DIRECTIONS FOR THIS TASK: Copy out each line of the data that includes the string "bhkd".

EXERCISE INPUT:
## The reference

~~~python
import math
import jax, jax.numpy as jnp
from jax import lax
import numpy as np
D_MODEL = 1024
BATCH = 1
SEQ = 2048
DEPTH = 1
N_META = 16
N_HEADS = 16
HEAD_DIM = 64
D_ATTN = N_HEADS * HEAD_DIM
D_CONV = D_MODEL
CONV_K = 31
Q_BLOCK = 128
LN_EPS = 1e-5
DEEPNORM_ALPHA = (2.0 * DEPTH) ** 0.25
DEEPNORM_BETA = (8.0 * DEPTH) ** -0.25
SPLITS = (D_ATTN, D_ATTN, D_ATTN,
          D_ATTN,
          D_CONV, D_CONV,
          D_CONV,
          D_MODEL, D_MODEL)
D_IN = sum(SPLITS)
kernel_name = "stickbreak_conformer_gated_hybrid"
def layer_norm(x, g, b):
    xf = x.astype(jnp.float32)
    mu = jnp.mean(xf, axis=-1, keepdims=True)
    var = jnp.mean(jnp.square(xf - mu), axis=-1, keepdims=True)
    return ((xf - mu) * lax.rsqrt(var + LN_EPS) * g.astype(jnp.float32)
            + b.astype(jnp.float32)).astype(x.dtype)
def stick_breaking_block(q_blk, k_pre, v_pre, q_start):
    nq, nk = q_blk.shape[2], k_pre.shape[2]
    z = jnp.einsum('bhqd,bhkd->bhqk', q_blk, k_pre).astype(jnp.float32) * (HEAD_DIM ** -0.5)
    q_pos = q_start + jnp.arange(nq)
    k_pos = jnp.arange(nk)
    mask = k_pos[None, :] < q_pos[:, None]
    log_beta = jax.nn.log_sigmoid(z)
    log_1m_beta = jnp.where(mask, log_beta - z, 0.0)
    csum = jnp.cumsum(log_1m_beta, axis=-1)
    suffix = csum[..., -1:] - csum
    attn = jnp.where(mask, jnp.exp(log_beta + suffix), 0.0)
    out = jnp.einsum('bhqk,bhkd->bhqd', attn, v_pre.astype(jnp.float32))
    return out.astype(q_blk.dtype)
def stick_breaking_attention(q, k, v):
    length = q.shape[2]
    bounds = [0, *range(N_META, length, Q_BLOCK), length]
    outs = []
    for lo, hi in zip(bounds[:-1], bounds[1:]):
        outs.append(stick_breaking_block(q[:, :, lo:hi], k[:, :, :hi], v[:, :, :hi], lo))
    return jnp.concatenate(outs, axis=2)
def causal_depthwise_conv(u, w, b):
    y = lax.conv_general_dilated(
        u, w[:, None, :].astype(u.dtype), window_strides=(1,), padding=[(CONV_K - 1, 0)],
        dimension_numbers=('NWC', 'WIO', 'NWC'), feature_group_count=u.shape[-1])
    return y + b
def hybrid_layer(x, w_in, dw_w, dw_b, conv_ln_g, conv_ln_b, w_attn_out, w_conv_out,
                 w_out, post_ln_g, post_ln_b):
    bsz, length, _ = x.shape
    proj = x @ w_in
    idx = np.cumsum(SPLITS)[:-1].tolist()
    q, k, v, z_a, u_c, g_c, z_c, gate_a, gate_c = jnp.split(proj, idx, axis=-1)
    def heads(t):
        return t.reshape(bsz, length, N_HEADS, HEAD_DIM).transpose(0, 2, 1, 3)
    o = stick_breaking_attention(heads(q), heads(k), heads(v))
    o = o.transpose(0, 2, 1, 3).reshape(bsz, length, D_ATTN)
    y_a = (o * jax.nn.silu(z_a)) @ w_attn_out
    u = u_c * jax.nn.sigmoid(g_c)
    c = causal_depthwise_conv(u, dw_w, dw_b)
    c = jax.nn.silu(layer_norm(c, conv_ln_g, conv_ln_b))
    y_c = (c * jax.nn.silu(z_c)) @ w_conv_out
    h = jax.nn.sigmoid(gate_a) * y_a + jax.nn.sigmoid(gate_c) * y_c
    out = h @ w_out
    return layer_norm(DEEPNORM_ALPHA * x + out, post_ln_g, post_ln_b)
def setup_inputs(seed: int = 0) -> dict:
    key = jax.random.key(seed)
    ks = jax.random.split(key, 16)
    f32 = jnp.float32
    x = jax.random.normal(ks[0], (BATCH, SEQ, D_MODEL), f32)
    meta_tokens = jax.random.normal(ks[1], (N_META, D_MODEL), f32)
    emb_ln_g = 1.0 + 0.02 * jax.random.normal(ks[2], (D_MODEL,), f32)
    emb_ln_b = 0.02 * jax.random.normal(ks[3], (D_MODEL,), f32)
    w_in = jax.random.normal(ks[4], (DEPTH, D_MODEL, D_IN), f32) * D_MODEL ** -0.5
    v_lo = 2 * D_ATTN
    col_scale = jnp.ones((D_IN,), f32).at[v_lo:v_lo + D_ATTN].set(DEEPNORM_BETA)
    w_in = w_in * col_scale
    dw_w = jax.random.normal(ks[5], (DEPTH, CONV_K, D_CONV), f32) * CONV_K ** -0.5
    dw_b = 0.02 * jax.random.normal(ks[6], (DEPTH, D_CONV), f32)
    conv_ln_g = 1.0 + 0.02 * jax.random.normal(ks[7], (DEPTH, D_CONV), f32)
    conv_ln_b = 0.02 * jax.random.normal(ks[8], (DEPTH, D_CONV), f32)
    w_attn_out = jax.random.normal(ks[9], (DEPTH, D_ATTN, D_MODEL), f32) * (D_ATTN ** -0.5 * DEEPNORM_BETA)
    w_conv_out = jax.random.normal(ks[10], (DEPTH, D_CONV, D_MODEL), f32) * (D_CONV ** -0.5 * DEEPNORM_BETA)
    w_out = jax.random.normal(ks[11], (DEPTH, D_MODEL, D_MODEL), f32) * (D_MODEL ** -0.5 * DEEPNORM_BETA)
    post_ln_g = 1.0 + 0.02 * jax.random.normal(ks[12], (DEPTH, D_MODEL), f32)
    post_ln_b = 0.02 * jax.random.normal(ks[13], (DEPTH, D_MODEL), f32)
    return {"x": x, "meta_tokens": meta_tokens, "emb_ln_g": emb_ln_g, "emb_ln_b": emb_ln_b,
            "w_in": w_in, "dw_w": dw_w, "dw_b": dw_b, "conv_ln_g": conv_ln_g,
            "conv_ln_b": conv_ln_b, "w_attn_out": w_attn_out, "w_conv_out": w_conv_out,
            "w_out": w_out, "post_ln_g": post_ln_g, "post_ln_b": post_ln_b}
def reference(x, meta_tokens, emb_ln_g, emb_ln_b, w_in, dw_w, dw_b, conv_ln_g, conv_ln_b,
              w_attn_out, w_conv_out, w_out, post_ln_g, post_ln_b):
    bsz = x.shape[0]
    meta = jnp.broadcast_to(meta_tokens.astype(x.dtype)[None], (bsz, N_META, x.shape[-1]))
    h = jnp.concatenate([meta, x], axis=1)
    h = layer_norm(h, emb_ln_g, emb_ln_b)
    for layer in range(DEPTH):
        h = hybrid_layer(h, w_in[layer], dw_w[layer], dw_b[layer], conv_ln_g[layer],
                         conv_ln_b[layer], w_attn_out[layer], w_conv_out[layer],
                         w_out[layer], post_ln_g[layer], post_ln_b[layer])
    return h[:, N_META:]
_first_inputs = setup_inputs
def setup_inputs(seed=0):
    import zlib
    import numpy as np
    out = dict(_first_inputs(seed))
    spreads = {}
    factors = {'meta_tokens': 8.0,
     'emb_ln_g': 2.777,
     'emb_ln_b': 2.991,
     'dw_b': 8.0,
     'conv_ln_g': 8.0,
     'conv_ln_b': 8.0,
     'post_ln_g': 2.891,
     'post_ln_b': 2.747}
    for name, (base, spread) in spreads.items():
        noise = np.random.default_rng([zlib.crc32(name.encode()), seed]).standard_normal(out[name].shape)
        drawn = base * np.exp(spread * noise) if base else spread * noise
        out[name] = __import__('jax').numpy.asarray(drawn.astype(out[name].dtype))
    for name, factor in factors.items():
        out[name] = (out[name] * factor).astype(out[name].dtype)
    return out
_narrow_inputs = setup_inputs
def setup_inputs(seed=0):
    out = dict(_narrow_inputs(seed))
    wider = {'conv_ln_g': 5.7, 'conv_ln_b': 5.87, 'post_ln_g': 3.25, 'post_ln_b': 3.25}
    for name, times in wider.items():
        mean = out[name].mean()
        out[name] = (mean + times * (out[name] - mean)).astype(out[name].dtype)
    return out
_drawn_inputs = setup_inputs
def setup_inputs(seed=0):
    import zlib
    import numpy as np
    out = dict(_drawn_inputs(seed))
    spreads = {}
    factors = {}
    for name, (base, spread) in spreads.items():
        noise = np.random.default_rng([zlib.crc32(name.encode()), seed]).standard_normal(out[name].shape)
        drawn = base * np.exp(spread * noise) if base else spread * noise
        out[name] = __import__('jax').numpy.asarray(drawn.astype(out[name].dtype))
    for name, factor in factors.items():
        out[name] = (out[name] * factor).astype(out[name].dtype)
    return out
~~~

* * *

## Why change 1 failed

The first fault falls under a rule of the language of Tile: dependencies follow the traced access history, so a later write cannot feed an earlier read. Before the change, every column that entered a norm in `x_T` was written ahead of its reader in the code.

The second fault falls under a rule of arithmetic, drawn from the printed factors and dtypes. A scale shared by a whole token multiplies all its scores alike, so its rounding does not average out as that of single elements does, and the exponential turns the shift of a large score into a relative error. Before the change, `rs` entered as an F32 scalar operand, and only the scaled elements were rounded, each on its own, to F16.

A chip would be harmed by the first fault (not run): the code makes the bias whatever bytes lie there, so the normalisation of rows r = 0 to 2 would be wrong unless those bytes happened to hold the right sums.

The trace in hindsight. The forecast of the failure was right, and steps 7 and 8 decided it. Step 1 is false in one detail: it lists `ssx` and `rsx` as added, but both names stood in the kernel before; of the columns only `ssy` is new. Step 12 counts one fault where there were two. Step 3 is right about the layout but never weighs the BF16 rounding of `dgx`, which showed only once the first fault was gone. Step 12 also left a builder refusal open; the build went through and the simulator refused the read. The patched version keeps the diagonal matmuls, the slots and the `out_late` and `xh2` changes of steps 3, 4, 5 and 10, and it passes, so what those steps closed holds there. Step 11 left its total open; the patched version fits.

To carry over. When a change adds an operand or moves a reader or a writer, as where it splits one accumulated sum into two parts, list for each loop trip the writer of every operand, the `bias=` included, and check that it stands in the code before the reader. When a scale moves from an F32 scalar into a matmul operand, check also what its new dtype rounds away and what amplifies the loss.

ANSWER TO THIS PROBLEM:
    z = jnp.einsum('bhqd,bhkd->bhqk', q_blk, k_pre).astype(jnp.float32) * (HEAD_DIM ** -0.5)
    out = jnp.einsum('bhqk,bhkd->bhqd', attn, v_pre.astype(jnp.float32))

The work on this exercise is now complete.